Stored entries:

====

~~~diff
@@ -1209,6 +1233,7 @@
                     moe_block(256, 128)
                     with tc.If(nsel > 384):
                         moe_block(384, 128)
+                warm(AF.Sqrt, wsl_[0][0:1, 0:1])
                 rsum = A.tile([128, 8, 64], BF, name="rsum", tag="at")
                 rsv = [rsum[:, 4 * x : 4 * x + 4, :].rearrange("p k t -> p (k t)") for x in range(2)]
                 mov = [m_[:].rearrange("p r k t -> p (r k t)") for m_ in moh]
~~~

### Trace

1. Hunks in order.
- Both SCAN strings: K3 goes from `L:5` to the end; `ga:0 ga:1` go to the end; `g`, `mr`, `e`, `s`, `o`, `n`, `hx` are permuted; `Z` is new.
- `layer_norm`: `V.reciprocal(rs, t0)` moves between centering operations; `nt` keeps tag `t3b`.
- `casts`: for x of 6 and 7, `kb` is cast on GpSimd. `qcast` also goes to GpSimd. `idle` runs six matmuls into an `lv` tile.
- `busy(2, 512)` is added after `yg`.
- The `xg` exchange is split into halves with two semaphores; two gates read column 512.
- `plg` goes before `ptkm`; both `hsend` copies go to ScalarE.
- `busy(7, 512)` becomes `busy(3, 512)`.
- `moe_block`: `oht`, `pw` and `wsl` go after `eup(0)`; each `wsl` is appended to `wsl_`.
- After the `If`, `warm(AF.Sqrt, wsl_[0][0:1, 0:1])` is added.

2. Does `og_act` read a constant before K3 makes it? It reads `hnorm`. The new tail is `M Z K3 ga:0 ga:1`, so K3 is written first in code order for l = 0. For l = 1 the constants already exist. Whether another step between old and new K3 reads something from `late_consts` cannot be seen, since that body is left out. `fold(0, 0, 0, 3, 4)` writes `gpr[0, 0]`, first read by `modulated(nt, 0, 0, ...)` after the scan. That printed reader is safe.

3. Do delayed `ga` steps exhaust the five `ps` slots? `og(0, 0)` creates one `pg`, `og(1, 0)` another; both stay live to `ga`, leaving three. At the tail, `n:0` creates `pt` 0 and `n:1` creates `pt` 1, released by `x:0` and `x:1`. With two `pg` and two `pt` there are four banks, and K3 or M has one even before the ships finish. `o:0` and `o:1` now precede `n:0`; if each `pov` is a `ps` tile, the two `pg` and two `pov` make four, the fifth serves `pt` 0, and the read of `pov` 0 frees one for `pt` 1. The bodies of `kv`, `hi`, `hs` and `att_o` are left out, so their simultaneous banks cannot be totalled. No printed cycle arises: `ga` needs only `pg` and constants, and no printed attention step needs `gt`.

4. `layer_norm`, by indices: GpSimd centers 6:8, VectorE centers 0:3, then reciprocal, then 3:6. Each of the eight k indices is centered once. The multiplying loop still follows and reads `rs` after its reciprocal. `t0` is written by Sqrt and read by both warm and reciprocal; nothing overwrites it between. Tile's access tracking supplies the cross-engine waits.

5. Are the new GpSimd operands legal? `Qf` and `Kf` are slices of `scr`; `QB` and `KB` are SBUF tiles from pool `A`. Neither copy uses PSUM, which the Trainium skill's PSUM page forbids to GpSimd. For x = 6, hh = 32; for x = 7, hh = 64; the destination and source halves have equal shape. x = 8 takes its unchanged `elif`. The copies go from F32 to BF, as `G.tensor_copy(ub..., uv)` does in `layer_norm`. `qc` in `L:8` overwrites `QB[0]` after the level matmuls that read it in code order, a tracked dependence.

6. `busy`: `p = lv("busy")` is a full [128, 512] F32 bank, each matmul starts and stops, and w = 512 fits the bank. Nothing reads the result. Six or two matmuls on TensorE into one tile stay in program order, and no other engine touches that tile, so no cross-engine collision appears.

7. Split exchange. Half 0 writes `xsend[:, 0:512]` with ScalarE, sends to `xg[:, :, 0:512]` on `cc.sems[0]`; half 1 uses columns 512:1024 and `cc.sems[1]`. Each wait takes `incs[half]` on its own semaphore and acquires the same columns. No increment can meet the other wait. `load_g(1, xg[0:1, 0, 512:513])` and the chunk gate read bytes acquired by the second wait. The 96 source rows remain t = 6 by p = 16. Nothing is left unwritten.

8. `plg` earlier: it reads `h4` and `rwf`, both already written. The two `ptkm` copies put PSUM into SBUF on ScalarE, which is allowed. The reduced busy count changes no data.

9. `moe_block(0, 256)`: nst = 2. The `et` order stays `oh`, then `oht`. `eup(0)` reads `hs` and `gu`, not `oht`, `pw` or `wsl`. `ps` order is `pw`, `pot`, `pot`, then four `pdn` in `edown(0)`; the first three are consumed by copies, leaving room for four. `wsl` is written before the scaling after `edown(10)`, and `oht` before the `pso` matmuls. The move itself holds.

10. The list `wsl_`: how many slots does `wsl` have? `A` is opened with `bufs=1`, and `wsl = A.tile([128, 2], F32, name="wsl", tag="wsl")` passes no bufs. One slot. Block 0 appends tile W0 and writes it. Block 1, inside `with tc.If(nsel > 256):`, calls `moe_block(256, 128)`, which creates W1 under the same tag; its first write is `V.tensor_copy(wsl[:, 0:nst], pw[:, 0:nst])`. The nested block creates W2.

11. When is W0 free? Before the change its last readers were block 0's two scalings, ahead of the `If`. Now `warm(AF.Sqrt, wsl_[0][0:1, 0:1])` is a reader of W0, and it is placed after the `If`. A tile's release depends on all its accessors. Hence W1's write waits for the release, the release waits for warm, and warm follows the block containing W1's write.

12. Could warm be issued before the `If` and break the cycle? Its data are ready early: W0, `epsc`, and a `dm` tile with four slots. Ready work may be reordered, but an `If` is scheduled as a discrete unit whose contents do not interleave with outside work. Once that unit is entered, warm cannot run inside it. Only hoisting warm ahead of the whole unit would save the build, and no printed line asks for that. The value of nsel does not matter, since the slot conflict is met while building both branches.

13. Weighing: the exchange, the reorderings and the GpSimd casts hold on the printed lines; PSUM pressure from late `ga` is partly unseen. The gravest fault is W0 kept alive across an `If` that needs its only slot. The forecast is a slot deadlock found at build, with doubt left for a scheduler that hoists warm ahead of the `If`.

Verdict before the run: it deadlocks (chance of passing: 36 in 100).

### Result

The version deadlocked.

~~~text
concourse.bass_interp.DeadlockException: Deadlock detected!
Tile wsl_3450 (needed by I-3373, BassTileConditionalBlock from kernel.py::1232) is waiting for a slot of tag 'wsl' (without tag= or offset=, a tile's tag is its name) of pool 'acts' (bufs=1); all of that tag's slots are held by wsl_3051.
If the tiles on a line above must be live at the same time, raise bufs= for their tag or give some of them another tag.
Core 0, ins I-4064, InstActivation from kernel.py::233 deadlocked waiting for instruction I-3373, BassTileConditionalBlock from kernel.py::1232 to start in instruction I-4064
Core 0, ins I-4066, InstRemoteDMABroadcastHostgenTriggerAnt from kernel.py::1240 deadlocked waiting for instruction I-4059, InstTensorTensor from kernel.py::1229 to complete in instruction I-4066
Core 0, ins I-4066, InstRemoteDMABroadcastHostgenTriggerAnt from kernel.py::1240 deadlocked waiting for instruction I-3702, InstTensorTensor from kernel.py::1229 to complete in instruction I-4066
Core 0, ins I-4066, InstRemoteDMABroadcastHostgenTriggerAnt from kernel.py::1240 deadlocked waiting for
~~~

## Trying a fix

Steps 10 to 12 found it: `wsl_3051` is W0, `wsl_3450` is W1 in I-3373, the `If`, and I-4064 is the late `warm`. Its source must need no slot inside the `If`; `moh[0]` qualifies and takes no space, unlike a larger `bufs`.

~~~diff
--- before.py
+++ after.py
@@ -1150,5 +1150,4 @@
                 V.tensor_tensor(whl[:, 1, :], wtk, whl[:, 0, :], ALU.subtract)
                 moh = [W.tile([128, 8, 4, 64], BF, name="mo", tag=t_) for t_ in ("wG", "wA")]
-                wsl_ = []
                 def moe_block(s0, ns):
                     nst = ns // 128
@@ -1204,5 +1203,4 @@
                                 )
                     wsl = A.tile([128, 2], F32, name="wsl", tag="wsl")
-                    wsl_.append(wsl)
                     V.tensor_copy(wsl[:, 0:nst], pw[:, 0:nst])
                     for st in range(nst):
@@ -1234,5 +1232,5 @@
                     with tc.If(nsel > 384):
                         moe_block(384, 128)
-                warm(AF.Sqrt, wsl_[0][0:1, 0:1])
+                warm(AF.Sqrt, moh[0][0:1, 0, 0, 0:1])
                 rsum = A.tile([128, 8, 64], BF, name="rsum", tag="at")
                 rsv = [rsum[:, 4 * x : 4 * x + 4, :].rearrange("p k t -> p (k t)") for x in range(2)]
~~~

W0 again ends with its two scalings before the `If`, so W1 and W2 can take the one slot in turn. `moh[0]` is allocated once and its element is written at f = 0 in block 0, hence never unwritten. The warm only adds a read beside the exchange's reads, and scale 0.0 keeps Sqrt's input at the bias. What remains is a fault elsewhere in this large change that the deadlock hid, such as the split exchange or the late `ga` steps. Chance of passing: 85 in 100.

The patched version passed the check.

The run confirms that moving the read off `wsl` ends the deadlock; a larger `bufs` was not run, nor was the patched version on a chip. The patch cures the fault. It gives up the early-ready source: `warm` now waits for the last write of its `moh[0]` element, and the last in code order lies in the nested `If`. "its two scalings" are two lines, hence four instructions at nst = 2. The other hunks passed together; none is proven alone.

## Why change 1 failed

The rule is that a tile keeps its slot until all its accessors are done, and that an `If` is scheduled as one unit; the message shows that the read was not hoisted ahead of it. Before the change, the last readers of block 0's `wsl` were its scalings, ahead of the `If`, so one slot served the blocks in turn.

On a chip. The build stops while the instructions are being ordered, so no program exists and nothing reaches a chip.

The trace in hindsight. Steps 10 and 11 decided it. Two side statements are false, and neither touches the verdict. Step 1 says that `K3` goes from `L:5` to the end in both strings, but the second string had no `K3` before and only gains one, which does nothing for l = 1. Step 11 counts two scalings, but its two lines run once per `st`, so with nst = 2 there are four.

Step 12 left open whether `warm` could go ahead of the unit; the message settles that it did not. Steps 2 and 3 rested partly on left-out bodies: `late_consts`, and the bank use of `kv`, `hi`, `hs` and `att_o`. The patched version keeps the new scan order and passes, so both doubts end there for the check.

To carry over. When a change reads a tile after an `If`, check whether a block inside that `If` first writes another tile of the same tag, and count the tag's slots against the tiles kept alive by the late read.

====

Of all the entries above, retype exactly the lines from the line with "7. Split exchange." to the line with "changes no data.", both included, and no others.

Solved exercise.
7. Split exchange. Half 0 writes `xsend[:, 0:512]` with ScalarE, sends to `xg[:, :, 0:512]` on `cc.sems[0]`; half 1 uses columns 512:1024 and `cc.sems[1]`. Each wait takes `incs[half]` on its own semaphore and acquires the same columns. No increment can meet the other wait. `load_g(1, xg[0:1, 0, 512:513])` and the chunk gate read bytes acquired by the second wait. The 96 source rows remain t = 6 by p = 16. Nothing is left unwritten.

8. `plg` earlier: it reads `h4` and `rwf`, both already written. The two `ptkm` copies put PSUM into SBUF on ScalarE, which is allowed. The reduced busy count changes no data.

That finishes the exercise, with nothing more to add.